▸ **Problem statement**: For this listing, the lines between the one holding "moves from two" and the one holding "loop are reordered.", inclusive, must be set down exactly.

========

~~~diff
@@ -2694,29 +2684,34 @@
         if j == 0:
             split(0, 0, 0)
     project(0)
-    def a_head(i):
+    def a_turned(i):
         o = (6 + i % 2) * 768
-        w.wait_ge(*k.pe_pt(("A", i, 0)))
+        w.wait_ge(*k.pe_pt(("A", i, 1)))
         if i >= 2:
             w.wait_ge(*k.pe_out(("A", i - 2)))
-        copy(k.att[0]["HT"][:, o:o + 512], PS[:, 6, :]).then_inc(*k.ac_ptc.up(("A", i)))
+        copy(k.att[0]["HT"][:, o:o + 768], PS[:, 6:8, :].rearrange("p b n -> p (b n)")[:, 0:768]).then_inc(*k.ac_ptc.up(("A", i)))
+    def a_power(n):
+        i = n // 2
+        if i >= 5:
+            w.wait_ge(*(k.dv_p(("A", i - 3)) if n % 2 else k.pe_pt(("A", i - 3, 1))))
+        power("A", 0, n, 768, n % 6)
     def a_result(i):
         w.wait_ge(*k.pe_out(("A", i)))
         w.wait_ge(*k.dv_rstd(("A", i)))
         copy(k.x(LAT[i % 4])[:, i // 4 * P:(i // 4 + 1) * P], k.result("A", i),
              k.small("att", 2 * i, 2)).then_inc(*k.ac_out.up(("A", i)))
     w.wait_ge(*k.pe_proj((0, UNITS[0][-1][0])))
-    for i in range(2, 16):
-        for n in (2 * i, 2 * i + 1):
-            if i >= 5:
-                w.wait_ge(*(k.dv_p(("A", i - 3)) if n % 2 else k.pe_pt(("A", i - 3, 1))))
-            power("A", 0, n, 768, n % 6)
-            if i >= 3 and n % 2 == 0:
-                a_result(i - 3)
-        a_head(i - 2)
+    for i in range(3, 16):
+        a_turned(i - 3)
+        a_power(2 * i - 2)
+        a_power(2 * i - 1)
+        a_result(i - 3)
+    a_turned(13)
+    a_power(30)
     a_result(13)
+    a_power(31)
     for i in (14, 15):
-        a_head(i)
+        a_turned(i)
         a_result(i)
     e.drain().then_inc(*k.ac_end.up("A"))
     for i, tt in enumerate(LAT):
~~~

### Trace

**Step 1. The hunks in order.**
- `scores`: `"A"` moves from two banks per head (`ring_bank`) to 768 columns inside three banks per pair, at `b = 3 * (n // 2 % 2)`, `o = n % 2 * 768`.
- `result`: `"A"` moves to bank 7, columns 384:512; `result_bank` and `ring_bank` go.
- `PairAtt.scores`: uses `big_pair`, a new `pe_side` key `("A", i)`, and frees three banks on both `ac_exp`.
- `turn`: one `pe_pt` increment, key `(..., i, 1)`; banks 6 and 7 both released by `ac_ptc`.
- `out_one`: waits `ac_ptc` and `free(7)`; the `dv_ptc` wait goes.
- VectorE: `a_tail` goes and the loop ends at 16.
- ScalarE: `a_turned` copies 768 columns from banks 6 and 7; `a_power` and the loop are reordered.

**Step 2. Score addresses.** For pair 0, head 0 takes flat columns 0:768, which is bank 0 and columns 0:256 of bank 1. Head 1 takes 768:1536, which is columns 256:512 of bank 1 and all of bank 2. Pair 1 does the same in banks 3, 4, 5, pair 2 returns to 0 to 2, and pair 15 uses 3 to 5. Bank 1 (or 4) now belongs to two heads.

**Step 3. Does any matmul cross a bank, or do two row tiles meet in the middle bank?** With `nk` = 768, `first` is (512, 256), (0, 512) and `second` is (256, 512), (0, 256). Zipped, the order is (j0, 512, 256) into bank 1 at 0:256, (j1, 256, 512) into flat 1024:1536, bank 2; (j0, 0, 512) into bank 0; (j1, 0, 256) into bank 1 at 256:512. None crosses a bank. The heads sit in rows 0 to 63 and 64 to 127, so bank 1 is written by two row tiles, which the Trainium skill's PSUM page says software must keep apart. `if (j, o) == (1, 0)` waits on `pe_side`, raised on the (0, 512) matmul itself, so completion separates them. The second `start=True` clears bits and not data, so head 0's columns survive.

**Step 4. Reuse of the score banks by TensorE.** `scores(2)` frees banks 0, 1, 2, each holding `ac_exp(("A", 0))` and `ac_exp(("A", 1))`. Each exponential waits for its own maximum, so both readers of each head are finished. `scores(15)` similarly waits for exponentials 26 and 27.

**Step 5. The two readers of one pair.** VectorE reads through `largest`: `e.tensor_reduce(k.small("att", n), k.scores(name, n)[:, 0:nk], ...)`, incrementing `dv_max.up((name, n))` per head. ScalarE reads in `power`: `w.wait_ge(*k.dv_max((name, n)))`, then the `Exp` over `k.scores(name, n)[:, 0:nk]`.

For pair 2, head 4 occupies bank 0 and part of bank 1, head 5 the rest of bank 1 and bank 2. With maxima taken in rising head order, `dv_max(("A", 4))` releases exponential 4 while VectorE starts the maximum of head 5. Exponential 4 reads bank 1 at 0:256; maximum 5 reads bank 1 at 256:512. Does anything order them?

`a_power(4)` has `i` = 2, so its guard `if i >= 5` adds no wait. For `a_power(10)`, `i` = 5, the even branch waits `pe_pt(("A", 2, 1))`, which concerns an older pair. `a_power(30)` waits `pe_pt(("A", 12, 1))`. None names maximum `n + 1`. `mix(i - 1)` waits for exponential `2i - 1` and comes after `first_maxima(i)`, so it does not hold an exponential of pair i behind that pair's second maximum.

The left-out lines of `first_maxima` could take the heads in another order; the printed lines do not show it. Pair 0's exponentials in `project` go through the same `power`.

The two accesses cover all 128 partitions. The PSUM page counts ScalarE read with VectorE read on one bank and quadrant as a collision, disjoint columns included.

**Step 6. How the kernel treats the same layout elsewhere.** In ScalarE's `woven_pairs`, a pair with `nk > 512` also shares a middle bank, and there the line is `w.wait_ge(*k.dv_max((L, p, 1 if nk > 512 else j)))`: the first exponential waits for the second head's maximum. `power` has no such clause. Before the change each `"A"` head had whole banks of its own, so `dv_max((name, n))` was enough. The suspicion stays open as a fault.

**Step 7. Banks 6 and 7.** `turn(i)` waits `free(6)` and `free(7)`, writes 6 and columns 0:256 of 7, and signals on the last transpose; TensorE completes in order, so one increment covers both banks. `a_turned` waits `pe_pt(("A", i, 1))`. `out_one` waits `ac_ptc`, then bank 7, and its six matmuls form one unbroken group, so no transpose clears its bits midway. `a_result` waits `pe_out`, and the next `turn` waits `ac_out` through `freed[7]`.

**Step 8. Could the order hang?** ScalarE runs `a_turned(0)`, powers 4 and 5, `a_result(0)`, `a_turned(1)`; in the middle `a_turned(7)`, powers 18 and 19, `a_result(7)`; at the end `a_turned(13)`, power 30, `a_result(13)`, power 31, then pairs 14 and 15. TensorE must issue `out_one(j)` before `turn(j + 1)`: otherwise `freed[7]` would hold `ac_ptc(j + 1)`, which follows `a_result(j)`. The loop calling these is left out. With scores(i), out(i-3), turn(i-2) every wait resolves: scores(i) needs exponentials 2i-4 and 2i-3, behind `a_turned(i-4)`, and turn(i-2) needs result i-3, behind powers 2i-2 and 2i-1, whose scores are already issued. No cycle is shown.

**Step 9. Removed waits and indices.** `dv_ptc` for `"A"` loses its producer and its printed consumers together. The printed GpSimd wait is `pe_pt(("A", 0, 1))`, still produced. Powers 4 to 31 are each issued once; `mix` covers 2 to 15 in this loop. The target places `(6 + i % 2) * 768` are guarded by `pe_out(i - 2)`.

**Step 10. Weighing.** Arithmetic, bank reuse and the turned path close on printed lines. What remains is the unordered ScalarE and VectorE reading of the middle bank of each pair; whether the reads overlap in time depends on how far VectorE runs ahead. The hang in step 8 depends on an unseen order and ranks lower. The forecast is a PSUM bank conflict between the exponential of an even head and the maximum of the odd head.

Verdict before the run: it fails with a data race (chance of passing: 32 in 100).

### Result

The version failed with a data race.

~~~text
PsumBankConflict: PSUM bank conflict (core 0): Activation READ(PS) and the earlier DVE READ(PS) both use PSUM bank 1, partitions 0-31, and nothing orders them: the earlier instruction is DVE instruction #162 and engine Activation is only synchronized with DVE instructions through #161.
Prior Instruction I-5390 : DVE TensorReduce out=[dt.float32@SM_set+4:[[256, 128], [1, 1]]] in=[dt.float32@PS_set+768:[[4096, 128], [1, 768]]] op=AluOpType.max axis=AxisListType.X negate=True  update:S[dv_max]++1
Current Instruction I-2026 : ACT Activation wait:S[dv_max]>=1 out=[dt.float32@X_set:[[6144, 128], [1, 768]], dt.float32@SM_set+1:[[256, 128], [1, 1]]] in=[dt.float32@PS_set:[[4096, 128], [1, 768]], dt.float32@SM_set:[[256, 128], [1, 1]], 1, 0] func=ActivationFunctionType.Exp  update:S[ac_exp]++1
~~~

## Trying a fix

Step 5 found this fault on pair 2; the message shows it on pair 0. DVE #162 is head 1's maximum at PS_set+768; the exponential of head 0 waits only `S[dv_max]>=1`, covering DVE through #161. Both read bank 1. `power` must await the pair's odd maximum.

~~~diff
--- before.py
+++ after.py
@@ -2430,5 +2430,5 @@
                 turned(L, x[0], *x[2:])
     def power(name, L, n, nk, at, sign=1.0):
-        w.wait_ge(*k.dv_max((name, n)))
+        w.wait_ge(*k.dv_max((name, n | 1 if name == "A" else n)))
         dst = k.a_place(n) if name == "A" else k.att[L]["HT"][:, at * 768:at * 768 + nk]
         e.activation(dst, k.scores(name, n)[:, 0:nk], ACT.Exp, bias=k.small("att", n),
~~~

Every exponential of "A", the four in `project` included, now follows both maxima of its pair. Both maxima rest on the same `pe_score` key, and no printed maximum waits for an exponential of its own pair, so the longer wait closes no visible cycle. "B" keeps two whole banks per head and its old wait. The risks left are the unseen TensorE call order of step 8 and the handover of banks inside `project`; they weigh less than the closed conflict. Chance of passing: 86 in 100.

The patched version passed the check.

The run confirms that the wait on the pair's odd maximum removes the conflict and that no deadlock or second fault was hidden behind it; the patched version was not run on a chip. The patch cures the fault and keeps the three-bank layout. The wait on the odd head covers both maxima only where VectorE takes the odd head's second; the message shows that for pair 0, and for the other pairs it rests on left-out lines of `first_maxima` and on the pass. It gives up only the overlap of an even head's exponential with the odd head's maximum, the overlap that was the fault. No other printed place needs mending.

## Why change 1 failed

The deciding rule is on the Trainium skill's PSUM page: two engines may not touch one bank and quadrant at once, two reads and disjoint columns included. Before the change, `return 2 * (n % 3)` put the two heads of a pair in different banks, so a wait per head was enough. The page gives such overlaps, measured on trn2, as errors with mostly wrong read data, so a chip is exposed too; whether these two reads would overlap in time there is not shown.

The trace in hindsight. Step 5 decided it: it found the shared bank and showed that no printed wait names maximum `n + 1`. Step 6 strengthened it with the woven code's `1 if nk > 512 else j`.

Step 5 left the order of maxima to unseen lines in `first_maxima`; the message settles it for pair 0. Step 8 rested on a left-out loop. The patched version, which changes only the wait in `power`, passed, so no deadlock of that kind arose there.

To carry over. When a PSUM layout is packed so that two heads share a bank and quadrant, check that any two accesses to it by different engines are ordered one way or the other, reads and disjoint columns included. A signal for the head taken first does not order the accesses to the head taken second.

========

▸ **Solution for this problem**:
- `scores`: `"A"` moves from two banks per head (`ring_bank`) to 768 columns inside three banks per pair, at `b = 3 * (n // 2 % 2)`, `o = n % 2 * 768`.
- `result`: `"A"` moves to bank 7, columns 384:512; `result_bank` and `ring_bank` go.
- `PairAtt.scores`: uses `big_pair`, a new `pe_side` key `("A", i)`, and frees three banks on both `ac_exp`.
- `turn`: one `pe_pt` increment, key `(..., i, 1)`; banks 6 and 7 both released by `ac_ptc`.
- `out_one`: waits `ac_ptc` and `free(7)`; the `dv_ptc` wait goes.
- VectorE: `a_tail` goes and the loop ends at 16.
- ScalarE: `a_turned` copies 768 columns from banks 6 and 7; `a_power` and the loop are reordered.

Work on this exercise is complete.